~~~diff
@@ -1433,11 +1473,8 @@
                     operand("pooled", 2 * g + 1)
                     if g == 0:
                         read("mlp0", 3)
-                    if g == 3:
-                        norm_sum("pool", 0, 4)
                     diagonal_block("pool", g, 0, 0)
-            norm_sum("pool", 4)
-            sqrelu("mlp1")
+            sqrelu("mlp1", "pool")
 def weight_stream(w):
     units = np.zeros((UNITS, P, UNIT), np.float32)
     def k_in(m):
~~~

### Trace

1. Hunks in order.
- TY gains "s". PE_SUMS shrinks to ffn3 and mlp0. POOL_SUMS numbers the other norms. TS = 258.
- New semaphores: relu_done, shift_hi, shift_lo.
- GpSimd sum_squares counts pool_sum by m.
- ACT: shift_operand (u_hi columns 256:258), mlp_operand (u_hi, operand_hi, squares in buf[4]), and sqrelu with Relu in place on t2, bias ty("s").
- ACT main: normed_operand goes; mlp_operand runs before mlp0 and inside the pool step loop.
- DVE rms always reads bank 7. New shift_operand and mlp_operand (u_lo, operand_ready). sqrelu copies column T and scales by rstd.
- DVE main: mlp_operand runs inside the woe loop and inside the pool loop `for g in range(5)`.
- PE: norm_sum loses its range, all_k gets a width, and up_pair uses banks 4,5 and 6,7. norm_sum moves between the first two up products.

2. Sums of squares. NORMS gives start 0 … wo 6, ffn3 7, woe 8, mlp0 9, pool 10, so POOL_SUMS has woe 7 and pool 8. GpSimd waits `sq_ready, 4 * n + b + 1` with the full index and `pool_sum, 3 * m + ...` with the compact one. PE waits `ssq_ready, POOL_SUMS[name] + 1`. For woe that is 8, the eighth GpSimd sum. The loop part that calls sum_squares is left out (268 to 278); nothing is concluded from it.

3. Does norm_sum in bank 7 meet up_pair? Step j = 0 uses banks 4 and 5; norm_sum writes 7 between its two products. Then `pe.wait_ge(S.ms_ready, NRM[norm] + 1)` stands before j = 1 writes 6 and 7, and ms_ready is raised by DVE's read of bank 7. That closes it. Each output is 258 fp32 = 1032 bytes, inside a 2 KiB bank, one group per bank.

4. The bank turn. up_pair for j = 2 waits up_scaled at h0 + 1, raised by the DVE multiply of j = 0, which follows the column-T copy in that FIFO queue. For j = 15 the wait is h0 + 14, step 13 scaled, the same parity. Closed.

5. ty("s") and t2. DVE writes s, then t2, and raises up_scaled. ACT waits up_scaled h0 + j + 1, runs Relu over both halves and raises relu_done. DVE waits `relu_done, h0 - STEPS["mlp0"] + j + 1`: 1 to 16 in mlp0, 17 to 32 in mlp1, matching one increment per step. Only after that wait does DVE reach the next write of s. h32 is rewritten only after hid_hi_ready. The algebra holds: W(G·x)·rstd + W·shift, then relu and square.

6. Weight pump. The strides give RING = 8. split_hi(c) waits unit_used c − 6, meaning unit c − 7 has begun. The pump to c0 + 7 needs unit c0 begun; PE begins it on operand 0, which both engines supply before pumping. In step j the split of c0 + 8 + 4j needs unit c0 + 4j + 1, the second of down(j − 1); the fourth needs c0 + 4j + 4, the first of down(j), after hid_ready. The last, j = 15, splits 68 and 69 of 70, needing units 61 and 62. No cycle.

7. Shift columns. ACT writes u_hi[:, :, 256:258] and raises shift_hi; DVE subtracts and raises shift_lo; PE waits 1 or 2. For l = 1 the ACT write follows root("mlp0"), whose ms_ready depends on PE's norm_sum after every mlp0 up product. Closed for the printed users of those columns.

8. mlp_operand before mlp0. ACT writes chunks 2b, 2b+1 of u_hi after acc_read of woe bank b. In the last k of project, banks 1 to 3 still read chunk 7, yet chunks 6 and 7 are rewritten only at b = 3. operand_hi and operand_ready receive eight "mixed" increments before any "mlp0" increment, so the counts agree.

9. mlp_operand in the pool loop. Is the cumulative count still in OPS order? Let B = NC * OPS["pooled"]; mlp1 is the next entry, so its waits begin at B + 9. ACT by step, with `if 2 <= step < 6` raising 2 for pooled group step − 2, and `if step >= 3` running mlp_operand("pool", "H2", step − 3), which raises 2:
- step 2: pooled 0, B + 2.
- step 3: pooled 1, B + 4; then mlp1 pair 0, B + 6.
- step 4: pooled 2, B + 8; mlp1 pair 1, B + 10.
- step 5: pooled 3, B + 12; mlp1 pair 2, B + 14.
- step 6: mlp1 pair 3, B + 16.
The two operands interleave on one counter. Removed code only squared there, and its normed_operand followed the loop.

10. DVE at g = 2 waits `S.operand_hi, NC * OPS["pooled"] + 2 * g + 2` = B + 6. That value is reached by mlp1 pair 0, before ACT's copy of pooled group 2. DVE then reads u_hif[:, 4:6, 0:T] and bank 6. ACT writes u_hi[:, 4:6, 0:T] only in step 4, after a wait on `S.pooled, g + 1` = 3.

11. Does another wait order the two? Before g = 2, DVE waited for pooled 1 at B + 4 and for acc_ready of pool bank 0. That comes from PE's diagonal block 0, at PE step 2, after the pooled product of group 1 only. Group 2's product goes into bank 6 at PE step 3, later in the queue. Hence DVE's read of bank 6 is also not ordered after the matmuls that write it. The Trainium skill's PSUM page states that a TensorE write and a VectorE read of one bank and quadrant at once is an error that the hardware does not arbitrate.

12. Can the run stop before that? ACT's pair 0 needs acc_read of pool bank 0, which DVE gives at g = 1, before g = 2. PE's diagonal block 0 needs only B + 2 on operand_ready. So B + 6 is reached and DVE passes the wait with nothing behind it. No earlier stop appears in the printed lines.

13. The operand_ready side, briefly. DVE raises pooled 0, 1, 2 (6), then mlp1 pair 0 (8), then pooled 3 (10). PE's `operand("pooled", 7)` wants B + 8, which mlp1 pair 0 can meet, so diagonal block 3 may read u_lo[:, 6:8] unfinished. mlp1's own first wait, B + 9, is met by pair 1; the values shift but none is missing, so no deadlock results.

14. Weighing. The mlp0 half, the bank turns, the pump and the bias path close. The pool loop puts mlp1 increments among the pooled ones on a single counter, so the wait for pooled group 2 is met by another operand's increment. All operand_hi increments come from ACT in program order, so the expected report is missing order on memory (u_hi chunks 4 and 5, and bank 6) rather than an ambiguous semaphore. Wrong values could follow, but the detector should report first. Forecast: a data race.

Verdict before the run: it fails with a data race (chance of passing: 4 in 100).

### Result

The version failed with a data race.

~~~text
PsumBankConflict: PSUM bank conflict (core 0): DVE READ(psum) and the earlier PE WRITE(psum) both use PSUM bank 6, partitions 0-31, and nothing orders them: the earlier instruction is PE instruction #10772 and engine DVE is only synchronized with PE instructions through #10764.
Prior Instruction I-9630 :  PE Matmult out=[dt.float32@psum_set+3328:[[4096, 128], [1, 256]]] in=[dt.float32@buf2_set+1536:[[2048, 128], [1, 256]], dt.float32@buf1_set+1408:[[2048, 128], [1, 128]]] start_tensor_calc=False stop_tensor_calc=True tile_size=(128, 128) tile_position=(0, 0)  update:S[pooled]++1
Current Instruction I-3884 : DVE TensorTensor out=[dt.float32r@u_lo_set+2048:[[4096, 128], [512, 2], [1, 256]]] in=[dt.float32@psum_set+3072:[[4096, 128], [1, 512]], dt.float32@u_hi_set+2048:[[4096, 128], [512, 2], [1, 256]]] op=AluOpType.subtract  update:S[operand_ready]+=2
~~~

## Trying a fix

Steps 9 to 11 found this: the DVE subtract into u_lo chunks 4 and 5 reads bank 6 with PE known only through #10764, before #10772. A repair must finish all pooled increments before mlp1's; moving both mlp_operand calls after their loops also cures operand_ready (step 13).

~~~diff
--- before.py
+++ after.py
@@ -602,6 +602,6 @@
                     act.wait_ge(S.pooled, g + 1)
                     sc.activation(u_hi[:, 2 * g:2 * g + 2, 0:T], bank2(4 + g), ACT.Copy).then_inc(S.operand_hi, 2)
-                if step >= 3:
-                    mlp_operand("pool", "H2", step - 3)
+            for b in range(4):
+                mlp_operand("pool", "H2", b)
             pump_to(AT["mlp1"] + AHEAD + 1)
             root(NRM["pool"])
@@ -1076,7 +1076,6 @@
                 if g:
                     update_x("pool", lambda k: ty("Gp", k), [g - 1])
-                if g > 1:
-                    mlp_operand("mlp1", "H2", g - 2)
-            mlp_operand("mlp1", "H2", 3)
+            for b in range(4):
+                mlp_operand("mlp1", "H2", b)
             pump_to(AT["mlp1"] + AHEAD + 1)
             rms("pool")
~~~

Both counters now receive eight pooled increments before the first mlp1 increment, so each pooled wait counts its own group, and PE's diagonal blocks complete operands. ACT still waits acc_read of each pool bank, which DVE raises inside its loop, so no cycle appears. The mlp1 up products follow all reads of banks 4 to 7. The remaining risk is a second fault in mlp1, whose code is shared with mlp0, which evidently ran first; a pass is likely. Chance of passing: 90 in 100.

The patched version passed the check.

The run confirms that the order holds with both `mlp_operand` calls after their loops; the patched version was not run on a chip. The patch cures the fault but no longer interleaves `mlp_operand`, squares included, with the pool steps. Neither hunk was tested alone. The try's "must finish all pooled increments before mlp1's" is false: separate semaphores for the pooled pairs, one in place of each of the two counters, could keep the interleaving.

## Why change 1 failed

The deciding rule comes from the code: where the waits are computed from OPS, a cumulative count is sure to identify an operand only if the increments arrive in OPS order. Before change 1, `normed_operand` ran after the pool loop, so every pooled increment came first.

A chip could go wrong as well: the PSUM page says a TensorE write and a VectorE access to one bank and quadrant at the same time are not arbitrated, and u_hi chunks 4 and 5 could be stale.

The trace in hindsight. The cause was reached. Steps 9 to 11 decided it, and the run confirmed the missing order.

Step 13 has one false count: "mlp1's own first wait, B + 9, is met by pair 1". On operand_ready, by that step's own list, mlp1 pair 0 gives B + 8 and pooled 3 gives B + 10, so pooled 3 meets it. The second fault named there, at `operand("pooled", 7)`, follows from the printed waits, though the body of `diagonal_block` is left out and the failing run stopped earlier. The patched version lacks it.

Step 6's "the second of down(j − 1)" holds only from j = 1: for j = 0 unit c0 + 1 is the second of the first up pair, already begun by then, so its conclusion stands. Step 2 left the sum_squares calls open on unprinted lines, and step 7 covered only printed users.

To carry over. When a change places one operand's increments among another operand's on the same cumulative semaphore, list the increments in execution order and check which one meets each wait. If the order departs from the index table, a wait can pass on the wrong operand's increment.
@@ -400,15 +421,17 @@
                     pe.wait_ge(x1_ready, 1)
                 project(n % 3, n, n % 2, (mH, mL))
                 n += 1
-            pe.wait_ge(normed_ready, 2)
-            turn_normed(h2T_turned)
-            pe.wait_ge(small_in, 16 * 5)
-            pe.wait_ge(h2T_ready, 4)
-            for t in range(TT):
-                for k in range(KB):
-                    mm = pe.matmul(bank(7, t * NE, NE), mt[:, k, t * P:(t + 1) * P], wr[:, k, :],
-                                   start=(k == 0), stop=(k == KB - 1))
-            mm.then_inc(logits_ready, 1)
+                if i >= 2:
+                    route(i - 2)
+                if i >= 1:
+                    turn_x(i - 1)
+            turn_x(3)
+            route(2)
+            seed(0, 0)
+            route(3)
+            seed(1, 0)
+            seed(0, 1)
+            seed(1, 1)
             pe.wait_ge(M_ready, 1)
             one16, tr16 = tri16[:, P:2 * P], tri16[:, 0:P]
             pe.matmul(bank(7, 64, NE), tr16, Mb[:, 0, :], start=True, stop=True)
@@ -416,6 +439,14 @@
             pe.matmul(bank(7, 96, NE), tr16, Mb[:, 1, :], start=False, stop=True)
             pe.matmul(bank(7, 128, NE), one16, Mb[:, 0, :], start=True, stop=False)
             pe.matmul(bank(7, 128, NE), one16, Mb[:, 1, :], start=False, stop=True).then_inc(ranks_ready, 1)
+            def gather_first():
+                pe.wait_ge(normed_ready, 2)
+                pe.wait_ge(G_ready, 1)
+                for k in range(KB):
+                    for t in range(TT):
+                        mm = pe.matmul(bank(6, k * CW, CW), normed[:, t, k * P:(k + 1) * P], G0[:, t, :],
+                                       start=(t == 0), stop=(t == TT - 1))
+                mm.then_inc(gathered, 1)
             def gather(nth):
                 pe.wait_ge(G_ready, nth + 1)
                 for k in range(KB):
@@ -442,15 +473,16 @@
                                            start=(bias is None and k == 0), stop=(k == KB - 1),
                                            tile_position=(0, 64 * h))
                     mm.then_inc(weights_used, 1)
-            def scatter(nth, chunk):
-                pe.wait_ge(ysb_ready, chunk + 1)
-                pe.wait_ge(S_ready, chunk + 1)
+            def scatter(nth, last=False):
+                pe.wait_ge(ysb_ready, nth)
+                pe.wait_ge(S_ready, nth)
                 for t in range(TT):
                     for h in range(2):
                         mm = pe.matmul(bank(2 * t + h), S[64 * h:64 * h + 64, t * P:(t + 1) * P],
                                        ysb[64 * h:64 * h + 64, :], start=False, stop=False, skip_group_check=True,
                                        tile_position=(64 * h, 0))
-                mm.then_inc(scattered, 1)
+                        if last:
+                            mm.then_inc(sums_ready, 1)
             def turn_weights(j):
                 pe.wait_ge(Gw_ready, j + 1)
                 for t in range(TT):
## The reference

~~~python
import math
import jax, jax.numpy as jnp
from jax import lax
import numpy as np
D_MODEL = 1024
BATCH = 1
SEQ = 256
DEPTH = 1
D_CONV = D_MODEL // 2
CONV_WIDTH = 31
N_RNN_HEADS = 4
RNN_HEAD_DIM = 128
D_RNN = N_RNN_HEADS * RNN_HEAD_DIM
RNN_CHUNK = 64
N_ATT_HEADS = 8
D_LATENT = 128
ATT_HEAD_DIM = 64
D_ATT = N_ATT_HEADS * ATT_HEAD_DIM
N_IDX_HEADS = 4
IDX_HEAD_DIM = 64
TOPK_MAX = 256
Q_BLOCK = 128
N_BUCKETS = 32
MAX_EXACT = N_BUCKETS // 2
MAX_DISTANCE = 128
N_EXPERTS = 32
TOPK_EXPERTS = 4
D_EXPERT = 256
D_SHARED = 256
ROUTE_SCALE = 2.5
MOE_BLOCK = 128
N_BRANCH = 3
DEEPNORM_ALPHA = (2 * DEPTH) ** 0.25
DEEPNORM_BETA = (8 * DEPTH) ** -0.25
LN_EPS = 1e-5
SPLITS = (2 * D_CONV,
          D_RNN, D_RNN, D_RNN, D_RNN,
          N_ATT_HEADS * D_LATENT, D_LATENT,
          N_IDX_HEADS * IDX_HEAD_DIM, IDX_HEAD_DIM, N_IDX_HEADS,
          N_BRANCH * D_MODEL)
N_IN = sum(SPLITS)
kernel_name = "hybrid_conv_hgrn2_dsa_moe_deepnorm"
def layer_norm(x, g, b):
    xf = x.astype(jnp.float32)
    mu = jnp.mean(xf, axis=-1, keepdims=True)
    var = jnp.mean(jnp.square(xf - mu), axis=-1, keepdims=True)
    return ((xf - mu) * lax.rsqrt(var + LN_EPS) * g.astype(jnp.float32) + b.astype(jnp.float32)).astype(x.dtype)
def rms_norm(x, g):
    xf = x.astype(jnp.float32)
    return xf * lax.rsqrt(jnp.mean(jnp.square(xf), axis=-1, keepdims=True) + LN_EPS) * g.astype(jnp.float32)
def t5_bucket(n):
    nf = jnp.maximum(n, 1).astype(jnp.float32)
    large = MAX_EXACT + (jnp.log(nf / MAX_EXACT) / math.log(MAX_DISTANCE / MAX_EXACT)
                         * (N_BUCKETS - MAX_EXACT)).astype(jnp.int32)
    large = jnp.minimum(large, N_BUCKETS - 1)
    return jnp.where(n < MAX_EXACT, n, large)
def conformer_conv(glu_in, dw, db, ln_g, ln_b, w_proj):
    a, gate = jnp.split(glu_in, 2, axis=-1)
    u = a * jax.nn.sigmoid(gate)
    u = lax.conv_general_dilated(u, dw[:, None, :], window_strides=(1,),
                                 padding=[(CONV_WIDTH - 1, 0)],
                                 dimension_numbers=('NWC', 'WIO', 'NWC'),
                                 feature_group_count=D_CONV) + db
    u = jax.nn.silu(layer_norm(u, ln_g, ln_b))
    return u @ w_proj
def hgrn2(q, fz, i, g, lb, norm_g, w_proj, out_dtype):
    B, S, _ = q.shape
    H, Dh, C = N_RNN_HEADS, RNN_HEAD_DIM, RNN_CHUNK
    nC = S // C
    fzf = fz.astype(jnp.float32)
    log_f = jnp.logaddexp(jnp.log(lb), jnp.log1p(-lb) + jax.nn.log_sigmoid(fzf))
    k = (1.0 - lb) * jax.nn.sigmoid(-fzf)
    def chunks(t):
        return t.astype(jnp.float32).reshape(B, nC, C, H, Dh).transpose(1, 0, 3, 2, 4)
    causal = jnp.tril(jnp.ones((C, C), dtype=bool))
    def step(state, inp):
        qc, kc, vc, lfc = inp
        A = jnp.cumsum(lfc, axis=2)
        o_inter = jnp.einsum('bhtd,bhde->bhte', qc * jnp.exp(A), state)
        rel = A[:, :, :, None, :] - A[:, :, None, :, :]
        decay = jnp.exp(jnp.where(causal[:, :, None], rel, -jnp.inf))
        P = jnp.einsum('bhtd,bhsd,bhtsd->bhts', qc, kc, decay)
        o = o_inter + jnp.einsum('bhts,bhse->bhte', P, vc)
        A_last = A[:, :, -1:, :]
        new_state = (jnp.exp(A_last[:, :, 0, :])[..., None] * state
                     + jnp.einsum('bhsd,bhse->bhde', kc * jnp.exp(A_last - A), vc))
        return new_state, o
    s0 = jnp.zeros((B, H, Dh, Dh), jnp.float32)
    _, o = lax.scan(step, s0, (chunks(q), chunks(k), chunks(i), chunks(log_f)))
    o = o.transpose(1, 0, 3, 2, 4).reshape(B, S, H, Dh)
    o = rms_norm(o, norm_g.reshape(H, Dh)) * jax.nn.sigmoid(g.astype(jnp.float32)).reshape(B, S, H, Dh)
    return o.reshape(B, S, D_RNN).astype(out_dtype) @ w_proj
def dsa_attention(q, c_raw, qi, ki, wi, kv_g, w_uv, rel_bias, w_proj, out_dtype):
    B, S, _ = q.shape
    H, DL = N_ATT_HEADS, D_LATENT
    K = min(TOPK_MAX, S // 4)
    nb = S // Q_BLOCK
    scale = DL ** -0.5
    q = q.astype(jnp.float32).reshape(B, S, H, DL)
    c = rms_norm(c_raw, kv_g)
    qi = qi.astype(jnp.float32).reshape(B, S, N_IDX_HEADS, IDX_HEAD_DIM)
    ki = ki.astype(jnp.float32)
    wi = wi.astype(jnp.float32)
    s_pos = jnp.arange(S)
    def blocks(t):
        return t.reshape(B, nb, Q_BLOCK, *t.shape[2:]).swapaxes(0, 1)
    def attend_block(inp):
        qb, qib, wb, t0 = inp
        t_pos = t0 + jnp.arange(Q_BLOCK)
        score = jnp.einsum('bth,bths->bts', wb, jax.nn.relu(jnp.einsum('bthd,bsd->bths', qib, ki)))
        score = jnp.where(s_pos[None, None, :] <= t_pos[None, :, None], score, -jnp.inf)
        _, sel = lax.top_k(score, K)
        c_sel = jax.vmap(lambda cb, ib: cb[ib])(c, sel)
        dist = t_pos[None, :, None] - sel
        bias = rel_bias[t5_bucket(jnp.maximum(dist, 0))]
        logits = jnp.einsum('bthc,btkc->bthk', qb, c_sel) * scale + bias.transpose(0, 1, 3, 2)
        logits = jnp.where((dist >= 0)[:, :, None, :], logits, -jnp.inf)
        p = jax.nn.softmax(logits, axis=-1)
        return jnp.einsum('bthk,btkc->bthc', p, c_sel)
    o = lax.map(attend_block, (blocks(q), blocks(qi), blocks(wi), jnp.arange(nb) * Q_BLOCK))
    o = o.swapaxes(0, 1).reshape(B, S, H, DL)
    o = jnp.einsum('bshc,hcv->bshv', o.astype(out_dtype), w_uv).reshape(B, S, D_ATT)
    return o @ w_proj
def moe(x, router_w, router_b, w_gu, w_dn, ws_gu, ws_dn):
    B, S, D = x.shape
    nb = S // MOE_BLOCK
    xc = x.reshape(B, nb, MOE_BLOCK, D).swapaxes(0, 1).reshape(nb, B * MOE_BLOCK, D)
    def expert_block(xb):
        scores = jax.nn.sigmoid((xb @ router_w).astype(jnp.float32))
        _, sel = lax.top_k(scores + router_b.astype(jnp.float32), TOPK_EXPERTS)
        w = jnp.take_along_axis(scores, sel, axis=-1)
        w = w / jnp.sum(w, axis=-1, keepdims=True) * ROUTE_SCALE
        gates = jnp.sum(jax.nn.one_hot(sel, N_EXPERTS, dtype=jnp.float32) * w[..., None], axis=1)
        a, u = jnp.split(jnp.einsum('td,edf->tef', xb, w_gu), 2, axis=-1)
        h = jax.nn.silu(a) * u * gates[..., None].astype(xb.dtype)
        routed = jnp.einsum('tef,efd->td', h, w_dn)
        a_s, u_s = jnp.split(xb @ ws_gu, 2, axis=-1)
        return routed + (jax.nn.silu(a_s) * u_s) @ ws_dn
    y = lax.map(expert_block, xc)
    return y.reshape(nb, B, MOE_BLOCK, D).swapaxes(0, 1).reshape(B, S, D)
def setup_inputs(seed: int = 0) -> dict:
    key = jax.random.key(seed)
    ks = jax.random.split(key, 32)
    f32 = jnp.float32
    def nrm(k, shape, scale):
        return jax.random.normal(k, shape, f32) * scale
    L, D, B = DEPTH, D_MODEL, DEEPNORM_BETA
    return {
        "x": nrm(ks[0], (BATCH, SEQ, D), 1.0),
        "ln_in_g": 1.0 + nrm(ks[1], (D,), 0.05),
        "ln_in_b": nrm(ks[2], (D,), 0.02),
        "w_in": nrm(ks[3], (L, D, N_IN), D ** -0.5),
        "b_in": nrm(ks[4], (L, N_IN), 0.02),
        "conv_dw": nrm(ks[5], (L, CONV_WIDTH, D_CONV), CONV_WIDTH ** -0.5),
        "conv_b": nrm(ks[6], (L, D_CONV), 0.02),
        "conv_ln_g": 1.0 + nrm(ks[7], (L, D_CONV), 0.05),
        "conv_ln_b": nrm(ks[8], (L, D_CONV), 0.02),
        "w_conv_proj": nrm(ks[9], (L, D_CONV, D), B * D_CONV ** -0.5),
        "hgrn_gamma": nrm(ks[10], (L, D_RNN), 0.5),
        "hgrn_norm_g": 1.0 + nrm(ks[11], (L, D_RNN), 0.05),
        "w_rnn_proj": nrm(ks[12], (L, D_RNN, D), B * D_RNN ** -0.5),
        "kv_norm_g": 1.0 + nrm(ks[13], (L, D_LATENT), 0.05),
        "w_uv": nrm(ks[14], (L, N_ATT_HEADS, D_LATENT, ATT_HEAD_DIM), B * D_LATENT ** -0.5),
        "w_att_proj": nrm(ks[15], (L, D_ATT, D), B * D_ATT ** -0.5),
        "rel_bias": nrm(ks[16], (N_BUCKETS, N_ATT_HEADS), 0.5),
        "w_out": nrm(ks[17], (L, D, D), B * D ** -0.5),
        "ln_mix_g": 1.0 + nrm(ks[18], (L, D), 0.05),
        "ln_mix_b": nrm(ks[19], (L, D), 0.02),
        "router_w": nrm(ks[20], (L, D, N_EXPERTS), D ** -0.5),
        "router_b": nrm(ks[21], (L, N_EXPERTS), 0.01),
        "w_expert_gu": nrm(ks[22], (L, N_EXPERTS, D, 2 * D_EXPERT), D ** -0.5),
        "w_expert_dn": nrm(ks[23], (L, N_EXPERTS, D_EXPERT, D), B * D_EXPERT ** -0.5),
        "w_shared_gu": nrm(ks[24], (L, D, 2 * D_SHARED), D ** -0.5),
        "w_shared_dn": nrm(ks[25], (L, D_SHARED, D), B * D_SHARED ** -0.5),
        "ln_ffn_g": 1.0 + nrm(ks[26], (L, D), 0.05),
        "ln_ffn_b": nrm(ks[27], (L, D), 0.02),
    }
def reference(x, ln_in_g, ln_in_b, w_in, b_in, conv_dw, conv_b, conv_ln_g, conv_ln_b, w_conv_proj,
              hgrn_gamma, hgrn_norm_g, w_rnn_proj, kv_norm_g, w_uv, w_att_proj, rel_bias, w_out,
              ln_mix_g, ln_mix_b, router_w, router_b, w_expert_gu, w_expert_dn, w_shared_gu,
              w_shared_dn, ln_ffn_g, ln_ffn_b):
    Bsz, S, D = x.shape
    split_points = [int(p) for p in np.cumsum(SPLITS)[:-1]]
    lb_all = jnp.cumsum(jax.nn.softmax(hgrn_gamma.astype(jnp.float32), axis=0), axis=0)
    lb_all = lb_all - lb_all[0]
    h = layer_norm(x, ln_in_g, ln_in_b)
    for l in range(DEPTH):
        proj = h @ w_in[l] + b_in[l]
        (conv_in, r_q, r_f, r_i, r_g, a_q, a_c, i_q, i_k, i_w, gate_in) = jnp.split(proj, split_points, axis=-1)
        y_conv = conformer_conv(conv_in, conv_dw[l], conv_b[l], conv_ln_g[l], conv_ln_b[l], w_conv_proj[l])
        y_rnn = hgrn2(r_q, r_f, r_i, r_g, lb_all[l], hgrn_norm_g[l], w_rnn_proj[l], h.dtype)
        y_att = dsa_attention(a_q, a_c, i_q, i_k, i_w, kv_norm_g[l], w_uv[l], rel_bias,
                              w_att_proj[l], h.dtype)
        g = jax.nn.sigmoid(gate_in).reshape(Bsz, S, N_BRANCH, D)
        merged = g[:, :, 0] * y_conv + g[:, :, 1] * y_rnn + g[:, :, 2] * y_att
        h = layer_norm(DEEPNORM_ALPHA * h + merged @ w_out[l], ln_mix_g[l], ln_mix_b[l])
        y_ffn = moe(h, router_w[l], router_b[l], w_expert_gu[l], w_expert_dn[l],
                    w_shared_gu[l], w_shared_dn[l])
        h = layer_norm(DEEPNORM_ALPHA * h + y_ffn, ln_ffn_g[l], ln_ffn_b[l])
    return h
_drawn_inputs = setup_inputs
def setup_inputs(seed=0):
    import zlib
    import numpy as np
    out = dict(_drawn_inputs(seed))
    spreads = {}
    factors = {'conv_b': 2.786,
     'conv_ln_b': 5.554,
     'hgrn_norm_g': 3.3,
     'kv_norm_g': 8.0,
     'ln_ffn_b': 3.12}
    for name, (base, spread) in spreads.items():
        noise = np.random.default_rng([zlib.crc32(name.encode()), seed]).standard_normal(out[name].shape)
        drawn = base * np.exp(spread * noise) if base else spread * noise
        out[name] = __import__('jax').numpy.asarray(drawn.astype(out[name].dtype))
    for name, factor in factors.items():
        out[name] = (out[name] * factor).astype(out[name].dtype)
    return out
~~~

□ □ □ □ □

BRIEF: Please copy, exactly and with nothing else, the lines above beginning at the line that has "- step 3: pooled" and ending with the line that has "10. DVE at g".

SOLUTION TO THIS PROBLEM:
- step 3: pooled 1, B + 4; then mlp1 pair 0, B + 6.
- step 4: pooled 2, B + 8; mlp1 pair 1, B + 10.
- step 5: pooled 3, B + 12; mlp1 pair 2, B + 14.
- step 6: mlp1 pair 3, B + 16.
The two operands interleave on one counter. Removed code only squared there, and its normed_operand followed the loop.

10. DVE at g = 2 waits `S.operand_hi, NC * OPS["pooled"] + 2 * g + 2` = B + 6. That value is reached by mlp1 pair 0, before ACT's copy of pooled group 2. DVE then reads u_hif[:, 4:6, 0:T] and bank 6. ACT writes u_hi[:, 4:6, 0:T] only in step 4, after a wait on `S.pooled, g + 1` = 3.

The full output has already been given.